YOUR OBJECTIVE. Report how many lines contain the word "traced" in the listing that follows. Give nothing besides the number.

LISTED ENTRIES.
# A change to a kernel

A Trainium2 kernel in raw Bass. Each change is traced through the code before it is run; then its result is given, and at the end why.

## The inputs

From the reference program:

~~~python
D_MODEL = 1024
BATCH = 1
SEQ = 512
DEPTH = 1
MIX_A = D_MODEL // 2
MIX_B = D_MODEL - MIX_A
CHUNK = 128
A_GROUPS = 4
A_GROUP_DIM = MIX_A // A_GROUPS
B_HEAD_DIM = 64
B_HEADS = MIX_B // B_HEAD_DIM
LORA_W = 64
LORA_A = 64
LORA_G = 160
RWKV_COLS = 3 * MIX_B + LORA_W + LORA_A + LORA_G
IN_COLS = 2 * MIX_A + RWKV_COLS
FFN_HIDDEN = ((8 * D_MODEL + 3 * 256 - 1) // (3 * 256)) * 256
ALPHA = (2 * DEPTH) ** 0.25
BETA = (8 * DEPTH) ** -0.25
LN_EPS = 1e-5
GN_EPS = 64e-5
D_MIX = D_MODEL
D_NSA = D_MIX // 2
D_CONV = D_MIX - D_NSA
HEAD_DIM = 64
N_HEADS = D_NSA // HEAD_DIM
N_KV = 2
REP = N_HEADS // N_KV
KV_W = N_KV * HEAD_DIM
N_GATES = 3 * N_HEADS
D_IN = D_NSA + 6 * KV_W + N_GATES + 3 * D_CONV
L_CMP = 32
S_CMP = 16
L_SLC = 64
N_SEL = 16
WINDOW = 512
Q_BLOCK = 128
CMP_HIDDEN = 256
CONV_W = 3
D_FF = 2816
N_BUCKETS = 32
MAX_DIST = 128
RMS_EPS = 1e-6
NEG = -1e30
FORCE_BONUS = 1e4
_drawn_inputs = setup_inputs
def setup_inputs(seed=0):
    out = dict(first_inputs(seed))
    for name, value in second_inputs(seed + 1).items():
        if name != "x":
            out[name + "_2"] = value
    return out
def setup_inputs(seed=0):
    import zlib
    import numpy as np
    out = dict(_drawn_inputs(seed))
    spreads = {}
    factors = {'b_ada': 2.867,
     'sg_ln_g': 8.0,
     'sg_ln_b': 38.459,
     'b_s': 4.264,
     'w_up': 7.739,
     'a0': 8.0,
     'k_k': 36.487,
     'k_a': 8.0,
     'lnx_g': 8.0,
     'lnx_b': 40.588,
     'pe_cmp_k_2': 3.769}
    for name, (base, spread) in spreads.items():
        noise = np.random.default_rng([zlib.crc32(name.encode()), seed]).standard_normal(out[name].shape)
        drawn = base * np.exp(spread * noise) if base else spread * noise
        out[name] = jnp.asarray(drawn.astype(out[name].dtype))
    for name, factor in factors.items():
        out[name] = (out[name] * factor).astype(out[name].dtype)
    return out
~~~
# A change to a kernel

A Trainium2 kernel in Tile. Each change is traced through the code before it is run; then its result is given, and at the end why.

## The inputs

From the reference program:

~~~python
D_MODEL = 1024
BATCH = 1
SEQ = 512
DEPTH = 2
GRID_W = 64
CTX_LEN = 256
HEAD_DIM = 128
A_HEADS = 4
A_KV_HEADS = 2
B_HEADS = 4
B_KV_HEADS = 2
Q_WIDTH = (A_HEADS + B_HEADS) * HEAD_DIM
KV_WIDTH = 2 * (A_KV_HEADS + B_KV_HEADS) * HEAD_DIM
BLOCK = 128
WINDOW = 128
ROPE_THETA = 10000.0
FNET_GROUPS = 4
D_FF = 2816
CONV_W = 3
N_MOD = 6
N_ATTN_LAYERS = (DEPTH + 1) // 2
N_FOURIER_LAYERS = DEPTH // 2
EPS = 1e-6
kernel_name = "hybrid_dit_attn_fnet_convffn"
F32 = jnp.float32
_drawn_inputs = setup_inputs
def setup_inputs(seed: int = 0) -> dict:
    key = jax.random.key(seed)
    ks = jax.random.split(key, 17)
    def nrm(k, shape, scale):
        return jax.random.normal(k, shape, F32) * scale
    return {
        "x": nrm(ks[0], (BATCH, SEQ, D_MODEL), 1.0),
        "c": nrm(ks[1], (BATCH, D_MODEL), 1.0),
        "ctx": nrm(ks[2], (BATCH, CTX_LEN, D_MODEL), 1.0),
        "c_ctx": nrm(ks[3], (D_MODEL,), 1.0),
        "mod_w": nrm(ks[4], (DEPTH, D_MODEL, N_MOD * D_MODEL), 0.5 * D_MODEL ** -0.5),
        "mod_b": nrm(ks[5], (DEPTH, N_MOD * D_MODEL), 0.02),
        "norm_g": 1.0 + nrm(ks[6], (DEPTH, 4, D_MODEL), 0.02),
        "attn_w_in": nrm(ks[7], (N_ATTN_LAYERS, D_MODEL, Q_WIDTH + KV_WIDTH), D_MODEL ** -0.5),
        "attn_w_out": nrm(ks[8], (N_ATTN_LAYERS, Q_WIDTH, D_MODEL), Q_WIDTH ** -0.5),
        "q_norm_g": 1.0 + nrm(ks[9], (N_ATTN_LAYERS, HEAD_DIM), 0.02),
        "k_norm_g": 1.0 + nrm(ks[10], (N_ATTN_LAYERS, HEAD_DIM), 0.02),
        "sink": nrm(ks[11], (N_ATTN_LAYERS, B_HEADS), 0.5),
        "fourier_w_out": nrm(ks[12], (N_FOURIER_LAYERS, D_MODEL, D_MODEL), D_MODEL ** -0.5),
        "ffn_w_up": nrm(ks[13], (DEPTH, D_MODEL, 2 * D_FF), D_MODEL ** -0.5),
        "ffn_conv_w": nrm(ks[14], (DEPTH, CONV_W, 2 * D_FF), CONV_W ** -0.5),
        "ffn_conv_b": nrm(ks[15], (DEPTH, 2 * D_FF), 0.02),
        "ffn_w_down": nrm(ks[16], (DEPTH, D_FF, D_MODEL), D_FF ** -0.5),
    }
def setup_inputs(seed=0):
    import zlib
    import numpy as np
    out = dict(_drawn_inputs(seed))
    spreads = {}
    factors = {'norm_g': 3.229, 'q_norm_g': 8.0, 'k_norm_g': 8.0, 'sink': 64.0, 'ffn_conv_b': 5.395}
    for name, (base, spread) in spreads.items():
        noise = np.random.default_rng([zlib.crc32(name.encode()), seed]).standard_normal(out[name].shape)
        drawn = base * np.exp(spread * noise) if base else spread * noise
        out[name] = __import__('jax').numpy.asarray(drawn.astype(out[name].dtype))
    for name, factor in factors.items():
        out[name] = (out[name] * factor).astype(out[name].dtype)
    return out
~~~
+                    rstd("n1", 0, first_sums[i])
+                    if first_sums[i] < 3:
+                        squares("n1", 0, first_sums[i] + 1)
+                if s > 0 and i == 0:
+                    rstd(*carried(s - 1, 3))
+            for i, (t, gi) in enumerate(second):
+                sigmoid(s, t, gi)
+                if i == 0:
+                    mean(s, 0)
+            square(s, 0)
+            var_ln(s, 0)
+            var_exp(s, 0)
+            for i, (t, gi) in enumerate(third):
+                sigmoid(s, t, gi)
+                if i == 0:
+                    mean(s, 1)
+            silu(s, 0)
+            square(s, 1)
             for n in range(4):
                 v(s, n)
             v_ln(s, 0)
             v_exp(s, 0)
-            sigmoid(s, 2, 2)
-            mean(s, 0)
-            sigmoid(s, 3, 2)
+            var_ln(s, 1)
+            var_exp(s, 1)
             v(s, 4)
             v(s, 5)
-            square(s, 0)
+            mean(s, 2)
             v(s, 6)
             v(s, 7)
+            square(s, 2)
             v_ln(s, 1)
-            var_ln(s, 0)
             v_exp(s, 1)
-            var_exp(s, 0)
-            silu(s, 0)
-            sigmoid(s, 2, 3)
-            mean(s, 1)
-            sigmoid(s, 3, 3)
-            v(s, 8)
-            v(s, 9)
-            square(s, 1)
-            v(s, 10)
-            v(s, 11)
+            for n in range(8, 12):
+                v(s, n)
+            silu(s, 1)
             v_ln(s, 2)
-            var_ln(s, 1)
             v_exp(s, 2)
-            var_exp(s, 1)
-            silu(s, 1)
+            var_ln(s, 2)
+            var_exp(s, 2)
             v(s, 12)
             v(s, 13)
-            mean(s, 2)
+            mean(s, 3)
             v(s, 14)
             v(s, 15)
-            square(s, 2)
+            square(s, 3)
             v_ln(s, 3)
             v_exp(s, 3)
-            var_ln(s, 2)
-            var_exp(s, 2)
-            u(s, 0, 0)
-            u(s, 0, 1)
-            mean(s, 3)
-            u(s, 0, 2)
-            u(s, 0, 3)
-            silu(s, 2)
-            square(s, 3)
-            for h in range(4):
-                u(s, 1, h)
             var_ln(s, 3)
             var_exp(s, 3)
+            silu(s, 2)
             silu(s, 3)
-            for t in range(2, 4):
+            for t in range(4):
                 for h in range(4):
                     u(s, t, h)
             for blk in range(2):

SOLUTION TO THIS PROBLEM. 2